◆ **ENTRIES SHOWN**
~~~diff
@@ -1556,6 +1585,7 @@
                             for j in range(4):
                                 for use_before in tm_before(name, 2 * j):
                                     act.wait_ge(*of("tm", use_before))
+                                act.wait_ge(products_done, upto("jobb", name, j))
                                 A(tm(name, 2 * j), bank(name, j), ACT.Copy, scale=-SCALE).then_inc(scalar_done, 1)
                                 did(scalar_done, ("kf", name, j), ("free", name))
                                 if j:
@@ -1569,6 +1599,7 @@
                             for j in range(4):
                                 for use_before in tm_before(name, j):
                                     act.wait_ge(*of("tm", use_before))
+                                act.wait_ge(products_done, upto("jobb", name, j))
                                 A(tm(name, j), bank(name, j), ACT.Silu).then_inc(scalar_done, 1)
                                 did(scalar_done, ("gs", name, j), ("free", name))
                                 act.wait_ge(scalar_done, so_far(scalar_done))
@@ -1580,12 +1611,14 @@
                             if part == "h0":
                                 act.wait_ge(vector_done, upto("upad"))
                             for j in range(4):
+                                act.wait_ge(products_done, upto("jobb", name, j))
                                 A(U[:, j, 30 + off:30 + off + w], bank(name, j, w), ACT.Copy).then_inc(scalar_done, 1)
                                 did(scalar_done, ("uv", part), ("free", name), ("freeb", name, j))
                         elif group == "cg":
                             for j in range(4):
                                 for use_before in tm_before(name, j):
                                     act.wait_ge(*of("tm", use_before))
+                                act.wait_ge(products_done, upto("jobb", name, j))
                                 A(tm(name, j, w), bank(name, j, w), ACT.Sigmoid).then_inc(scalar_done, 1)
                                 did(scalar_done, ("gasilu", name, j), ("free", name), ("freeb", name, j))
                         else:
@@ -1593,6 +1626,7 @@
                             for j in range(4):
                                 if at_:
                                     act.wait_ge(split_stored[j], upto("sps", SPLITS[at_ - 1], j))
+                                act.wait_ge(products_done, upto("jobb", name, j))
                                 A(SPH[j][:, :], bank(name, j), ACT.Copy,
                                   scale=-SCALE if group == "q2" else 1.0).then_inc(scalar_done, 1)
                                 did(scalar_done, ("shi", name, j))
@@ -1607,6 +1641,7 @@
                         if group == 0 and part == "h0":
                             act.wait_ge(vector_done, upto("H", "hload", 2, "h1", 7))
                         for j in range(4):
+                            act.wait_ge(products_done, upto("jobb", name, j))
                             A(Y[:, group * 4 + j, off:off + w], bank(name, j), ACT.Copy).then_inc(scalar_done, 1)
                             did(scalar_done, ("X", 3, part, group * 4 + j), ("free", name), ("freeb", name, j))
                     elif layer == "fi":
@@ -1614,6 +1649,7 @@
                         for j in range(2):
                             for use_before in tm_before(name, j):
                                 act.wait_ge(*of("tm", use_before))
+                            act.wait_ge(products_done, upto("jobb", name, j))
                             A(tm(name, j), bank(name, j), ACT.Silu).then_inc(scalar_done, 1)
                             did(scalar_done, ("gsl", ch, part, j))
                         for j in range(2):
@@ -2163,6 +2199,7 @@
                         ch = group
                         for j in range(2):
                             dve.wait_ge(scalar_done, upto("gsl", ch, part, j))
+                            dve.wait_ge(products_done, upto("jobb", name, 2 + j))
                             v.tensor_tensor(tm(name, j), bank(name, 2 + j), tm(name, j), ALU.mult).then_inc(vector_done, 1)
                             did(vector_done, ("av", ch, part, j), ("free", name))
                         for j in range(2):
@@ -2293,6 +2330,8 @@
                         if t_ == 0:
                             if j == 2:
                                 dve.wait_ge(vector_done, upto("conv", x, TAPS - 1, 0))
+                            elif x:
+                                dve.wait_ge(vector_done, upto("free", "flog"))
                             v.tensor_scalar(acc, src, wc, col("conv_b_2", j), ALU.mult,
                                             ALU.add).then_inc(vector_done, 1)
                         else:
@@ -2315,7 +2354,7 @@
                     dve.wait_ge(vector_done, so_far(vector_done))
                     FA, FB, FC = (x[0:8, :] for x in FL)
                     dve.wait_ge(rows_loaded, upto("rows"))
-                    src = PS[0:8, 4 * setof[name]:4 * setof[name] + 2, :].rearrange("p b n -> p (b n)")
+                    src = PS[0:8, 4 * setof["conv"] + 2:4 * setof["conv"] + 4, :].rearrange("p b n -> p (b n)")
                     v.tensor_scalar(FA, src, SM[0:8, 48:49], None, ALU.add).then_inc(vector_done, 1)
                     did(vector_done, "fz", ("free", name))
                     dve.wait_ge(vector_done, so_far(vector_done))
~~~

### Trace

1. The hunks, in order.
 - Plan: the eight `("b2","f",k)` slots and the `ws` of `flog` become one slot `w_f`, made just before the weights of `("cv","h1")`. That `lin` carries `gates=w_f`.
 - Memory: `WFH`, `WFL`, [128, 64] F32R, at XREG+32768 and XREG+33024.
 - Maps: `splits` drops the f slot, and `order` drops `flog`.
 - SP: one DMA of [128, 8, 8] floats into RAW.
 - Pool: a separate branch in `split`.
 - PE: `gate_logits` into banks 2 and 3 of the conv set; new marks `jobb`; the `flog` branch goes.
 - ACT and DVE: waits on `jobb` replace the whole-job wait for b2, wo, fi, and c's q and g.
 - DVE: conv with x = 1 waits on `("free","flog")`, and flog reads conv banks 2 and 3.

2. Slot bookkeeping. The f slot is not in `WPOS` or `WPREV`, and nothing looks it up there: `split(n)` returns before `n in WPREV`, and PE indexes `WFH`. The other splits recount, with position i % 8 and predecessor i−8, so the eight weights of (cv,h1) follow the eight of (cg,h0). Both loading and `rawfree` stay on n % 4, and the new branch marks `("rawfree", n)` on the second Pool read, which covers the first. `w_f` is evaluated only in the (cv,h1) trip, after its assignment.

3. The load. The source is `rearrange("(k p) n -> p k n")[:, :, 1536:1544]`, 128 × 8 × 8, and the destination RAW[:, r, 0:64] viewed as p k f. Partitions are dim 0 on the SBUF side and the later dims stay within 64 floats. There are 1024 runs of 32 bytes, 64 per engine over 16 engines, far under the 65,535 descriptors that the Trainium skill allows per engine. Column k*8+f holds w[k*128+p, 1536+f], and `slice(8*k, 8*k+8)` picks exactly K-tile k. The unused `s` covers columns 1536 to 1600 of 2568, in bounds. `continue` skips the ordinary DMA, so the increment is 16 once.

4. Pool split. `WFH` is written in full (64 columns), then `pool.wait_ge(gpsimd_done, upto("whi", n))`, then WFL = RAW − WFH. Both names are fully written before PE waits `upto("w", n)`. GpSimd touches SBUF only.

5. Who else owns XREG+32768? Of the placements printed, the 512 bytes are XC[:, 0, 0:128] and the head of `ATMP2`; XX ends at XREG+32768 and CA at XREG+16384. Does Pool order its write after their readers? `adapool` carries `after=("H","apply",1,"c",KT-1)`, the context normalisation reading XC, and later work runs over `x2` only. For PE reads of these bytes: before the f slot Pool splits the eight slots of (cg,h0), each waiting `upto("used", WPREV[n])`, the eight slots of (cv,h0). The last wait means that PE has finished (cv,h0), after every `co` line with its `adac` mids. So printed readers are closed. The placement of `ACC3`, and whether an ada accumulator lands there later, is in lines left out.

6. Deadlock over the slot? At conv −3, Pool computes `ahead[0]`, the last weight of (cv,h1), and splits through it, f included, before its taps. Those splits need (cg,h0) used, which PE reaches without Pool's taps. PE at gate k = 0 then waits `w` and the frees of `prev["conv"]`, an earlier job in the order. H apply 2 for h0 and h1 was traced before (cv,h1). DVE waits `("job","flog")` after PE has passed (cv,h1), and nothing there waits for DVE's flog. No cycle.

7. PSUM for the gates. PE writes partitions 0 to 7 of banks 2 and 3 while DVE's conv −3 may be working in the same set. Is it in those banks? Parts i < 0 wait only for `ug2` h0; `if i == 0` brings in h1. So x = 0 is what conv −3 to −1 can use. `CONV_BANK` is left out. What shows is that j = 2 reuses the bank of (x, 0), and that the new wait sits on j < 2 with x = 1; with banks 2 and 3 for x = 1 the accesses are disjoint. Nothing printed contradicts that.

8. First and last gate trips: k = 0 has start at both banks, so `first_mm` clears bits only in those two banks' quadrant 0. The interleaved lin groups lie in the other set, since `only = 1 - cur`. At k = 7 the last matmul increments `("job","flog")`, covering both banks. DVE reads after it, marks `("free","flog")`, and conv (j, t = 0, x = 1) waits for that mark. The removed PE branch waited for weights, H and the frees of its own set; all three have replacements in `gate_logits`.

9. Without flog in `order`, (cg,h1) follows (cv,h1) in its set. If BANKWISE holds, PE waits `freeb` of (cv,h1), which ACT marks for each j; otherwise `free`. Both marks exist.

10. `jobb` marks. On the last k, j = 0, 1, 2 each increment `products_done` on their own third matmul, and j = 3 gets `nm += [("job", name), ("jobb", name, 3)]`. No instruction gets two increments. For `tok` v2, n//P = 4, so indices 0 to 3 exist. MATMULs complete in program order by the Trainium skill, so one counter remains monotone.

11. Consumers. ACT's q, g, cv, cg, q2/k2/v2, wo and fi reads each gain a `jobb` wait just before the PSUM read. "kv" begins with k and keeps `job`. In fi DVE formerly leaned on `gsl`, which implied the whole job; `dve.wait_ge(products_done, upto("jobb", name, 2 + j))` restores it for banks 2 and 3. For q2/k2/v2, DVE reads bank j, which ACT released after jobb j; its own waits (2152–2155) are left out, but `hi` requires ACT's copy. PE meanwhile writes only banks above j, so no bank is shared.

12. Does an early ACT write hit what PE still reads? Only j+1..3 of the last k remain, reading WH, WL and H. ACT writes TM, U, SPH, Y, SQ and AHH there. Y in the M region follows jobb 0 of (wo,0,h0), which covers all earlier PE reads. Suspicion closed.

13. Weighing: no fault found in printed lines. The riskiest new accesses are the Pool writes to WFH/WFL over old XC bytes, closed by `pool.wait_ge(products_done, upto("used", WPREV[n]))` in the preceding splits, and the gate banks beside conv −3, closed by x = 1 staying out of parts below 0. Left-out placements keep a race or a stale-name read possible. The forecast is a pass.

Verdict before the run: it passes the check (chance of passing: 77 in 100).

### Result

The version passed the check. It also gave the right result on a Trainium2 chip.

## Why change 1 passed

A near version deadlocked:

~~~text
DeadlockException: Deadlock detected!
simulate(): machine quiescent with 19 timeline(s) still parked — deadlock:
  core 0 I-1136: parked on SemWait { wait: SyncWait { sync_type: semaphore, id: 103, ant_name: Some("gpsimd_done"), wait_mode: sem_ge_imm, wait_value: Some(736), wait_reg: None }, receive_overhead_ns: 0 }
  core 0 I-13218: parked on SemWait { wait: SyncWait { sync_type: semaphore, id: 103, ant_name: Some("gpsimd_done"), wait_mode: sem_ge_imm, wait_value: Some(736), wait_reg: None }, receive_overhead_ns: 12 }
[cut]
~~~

◆ **YOUR OBJECTIVE**
With the line holding "- ACT and DVE: waits" as the first and the line holding "4. Pool split." as the last, set down that range of the entries above exactly, and nothing else.

◆ **THE ANSWER**
 - ACT and DVE: waits on `jobb` replace the whole-job wait for b2, wo, fi, and c's q and g.
 - DVE: conv with x = 1 waits on `("free","flog")`, and flog reads conv banks 2 and 3.

2. Slot bookkeeping. The f slot is not in `WPOS` or `WPREV`, and nothing looks it up there: `split(n)` returns before `n in WPREV`, and PE indexes `WFH`. The other splits recount, with position i % 8 and predecessor i−8, so the eight weights of (cv,h1) follow the eight of (cg,h0). Both loading and `rawfree` stay on n % 4, and the new branch marks `("rawfree", n)` on the second Pool read, which covers the first. `w_f` is evaluated only in the (cv,h1) trip, after its assignment.

3. The load. The source is `rearrange("(k p) n -> p k n")[:, :, 1536:1544]`, 128 × 8 × 8, and the destination RAW[:, r, 0:64] viewed as p k f. Partitions are dim 0 on the SBUF side and the later dims stay within 64 floats. There are 1024 runs of 32 bytes, 64 per engine over 16 engines, far under the 65,535 descriptors that the Trainium skill allows per engine. Column k*8+f holds w[k*128+p, 1536+f], and `slice(8*k, 8*k+8)` picks exactly K-tile k. The unused `s` covers columns 1536 to 1600 of 2568, in bounds. `continue` skips the ordinary DMA, so the increment is 16 once.

4. Pool split. `WFH` is written in full (64 columns), then `pool.wait_ge(gpsimd_done, upto("whi", n))`, then WFL = RAW − WFH. Both names are fully written before PE waits `upto("w", n)`. GpSimd touches SBUF only.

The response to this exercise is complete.